> DIRECTIONS
Every single entry below should be reproduced verbatim.

(Dataset excerpts)
::::::::

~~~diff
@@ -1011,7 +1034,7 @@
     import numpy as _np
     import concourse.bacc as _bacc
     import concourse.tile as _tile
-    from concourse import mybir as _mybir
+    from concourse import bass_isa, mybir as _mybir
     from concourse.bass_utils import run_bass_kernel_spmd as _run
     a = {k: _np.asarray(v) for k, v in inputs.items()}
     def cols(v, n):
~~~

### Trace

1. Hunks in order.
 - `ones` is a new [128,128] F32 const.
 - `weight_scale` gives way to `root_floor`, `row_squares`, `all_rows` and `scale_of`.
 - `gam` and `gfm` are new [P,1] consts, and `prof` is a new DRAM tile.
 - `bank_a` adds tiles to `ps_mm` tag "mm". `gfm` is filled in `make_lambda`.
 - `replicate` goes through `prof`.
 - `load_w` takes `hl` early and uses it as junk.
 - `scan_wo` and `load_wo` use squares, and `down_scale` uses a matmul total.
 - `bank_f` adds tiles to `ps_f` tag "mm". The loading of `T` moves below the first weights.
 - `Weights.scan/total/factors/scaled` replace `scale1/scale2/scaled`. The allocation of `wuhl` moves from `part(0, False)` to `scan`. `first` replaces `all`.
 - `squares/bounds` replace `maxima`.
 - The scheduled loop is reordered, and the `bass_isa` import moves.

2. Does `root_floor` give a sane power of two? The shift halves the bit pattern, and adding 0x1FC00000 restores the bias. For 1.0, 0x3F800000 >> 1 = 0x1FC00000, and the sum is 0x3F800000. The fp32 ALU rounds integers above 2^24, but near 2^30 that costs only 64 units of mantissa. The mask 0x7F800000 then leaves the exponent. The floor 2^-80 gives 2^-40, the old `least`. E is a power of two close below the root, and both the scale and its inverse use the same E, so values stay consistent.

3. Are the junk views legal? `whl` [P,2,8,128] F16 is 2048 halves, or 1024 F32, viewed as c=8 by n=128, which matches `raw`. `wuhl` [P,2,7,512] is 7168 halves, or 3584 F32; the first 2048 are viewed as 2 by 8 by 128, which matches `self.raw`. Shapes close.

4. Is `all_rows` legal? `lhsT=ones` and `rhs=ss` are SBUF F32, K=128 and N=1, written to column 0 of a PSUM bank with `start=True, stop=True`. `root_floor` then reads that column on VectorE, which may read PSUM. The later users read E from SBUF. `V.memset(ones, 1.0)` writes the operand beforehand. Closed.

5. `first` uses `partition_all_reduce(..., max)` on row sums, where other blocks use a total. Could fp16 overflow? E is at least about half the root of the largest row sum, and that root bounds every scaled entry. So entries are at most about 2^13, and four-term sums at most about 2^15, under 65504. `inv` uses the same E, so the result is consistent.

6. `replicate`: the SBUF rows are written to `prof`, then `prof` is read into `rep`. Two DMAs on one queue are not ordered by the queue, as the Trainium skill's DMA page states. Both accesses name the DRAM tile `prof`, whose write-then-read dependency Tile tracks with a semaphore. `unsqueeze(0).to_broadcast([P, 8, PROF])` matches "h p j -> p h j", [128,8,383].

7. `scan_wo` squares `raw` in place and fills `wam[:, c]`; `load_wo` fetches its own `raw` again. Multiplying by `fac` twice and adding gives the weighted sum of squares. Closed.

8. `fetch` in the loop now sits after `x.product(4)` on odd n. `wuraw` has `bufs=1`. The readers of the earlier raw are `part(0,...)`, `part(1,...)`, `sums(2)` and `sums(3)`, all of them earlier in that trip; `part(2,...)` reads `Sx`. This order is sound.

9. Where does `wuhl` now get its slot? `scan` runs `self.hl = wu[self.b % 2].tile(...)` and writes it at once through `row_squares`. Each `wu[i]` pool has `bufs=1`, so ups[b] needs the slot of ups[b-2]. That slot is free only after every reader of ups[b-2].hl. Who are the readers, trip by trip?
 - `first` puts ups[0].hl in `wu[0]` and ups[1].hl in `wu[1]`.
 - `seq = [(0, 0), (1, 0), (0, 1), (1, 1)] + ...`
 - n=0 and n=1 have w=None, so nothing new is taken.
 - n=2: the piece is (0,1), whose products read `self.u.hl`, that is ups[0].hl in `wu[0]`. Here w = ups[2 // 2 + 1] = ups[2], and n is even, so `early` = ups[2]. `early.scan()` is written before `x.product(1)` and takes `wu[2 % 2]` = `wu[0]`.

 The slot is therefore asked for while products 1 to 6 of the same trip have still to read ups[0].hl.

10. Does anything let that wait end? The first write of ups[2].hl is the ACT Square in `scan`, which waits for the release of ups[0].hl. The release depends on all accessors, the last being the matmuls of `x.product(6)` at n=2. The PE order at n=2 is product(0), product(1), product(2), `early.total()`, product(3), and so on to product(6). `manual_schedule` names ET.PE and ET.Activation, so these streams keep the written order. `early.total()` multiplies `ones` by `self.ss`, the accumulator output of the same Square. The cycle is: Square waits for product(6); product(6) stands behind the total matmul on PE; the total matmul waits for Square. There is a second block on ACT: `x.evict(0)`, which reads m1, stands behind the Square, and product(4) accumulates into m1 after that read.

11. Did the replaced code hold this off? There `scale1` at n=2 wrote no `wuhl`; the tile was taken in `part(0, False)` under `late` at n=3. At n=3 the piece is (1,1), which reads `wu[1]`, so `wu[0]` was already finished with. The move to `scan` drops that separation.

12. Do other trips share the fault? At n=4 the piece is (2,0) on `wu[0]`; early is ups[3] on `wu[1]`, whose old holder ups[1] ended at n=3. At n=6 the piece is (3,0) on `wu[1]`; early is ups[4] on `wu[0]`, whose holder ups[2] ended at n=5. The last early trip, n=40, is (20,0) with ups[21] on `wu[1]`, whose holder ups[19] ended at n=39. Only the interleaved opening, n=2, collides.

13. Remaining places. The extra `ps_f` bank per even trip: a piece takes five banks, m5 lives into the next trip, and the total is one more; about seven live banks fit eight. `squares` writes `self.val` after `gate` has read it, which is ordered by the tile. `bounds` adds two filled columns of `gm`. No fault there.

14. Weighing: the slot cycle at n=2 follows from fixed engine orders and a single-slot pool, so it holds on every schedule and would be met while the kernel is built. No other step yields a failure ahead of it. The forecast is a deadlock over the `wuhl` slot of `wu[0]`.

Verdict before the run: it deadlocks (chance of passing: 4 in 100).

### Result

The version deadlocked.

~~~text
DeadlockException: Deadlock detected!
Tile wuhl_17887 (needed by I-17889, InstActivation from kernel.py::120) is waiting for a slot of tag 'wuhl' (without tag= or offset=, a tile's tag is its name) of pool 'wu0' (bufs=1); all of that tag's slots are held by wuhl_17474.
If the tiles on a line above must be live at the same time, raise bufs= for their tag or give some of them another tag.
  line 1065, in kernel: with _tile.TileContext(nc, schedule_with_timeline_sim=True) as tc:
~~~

::::::::

> ANSWER TO THIS PROBLEM
~~~diff
@@ -1011,7 +1034,7 @@
     import numpy as _np
     import concourse.bacc as _bacc
     import concourse.tile as _tile
-    from concourse import mybir as _mybir
+    from concourse import bass_isa, mybir as _mybir
     from concourse.bass_utils import run_bass_kernel_spmd as _run
     a = {k: _np.asarray(v) for k, v in inputs.items()}
     def cols(v, n):
~~~

### Trace

1. Hunks in order.
 - `ones` is a new [128,128] F32 const.
 - `weight_scale` gives way to `root_floor`, `row_squares`, `all_rows` and `scale_of`.
 - `gam` and `gfm` are new [P,1] consts, and `prof` is a new DRAM tile.
 - `bank_a` adds tiles to `ps_mm` tag "mm". `gfm` is filled in `make_lambda`.
 - `replicate` goes through `prof`.
 - `load_w` takes `hl` early and uses it as junk.
 - `scan_wo` and `load_wo` use squares, and `down_scale` uses a matmul total.
 - `bank_f` adds tiles to `ps_f` tag "mm". The loading of `T` moves below the first weights.
 - `Weights.scan/total/factors/scaled` replace `scale1/scale2/scaled`. The allocation of `wuhl` moves from `part(0, False)` to `scan`. `first` replaces `all`.
 - `squares/bounds` replace `maxima`.
 - The scheduled loop is reordered, and the `bass_isa` import moves.

2. Does `root_floor` give a sane power of two? The shift halves the bit pattern, and adding 0x1FC00000 restores the bias. For 1.0, 0x3F800000 >> 1 = 0x1FC00000, and the sum is 0x3F800000. The fp32 ALU rounds integers above 2^24, but near 2^30 that costs only 64 units of mantissa. The mask 0x7F800000 then leaves the exponent. The floor 2^-80 gives 2^-40, the old `least`. E is a power of two close below the root, and both the scale and its inverse use the same E, so values stay consistent.

3. Are the junk views legal? `whl` [P,2,8,128] F16 is 2048 halves, or 1024 F32, viewed as c=8 by n=128, which matches `raw`. `wuhl` [P,2,7,512] is 7168 halves, or 3584 F32; the first 2048 are viewed as 2 by 8 by 128, which matches `self.raw`. Shapes close.

4. Is `all_rows` legal? `lhsT=ones` and `rhs=ss` are SBUF F32, K=128 and N=1, written to column 0 of a PSUM bank with `start=True, stop=True`. `root_floor` then reads that column on VectorE, which may read PSUM. The later users read E from SBUF. `V.memset(ones, 1.0)` writes the operand beforehand. Closed.

5. `first` uses `partition_all_reduce(..., max)` on row sums, where other blocks use a total. Could fp16 overflow? E is at least about half the root of the largest row sum, and that root bounds every scaled entry. So entries are at most about 2^13, and four-term sums at most about 2^15, under 65504. `inv` uses the same E, so the result is consistent.

6. `replicate`: the SBUF rows are written to `prof`, then `prof` is read into `rep`. Two DMAs on one queue are not ordered by the queue, as the Trainium skill's DMA page states. Both accesses name the DRAM tile `prof`, whose write-then-read dependency Tile tracks with a semaphore. `unsqueeze(0).to_broadcast([P, 8, PROF])` matches "h p j -> p h j", [128,8,383].

7. `scan_wo` squares `raw` in place and fills `wam[:, c]`; `load_wo` fetches its own `raw` again. Multiplying by `fac` twice and adding gives the weighted sum of squares. Closed.

8. `fetch` in the loop now sits after `x.product(4)` on odd n. `wuraw` has `bufs=1`. The readers of the earlier raw are `part(0,...)`, `part(1,...)`, `sums(2)` and `sums(3)`, all of them earlier in that trip; `part(2,...)` reads `Sx`. This order is sound.

9. Where does `wuhl` now get its slot? `scan` runs `self.hl = wu[self.b % 2].tile(...)` and writes it at once through `row_squares`. Each `wu[i]` pool has `bufs=1`, so ups[b] needs the slot of ups[b-2]. That slot is free only after every reader of ups[b-2].hl. Who are the readers, trip by trip?
 - `first` puts ups[0].hl in `wu[0]` and ups[1].hl in `wu[1]`.
 - `seq = [(0, 0), (1, 0), (0, 1), (1, 1)] + ...`
 - n=0 and n=1 have w=None, so nothing new is taken.
 - n=2: the piece is (0,1), whose products read `self.u.hl`, that is ups[0].hl in `wu[0]`. Here w = ups[2 // 2 + 1] = ups[2], and n is even, so `early` = ups[2]. `early.scan()` is written before `x.product(1)` and takes `wu[2 % 2]` = `wu[0]`.

 The slot is therefore asked for while products 1 to 6 of the same trip have still to read ups[0].hl.

10. Does anything let that wait end? The first write of ups[2].hl is the ACT Square in `scan`, which waits for the release of ups[0].hl. The release depends on all accessors, the last being the matmuls of `x.product(6)` at n=2. The PE order at n=2 is product(0), product(1), product(2), `early.total()`, product(3), and so on to product(6). `manual_schedule` names ET.PE and ET.Activation, so these streams keep the written order. `early.total()` multiplies `ones` by `self.ss`, the accumulator output of the same Square. The cycle is: Square waits for product(6); product(6) stands behind the total matmul on PE; the total matmul waits for Square. There is a second block on ACT: `x.evict(0)`, which reads m1, stands behind the Square, and product(4) accumulates into m1 after that read.

11. Did the replaced code hold this off? There `scale1` at n=2 wrote no `wuhl`; the tile was taken in `part(0, False)` under `late` at n=3. At n=3 the piece is (1,1), which reads `wu[1]`, so `wu[0]` was already finished with. The move to `scan` drops that separation.

12. Do other trips share the fault? At n=4 the piece is (2,0) on `wu[0]`; early is ups[3] on `wu[1]`, whose old holder ups[1] ended at n=3. At n=6 the piece is (3,0) on `wu[1]`; early is ups[4] on `wu[0]`, whose holder ups[2] ended at n=5. The last early trip, n=40, is (20,0) with ups[21] on `wu[1]`, whose holder ups[19] ended at n=39. Only the interleaved opening, n=2, collides.

13. Remaining places. The extra `ps_f` bank per even trip: a piece takes five banks, m5 lives into the next trip, and the total is one more; about seven live banks fit eight. `squares` writes `self.val` after `gate` has read it, which is ordered by the tile. `bounds` adds two filled columns of `gm`. No fault there.

14. Weighing: the slot cycle at n=2 follows from fixed engine orders and a single-slot pool, so it holds on every schedule and would be met while the kernel is built. No other step yields a failure ahead of it. The forecast is a deadlock over the `wuhl` slot of `wu[0]`.

Verdict before the run: it deadlocks (chance of passing: 4 in 100).

### Result

The version deadlocked.

~~~text
DeadlockException: Deadlock detected!
Tile wuhl_17887 (needed by I-17889, InstActivation from kernel.py::120) is waiting for a slot of tag 'wuhl' (without tag= or offset=, a tile's tag is its name) of pool 'wu0' (bufs=1); all of that tag's slots are held by wuhl_17474.
If the tiles on a line above must be live at the same time, raise bufs= for their tag or give some of them another tag.
  line 1065, in kernel: with _tile.TileContext(nc, schedule_with_timeline_sim=True) as tc:
~~~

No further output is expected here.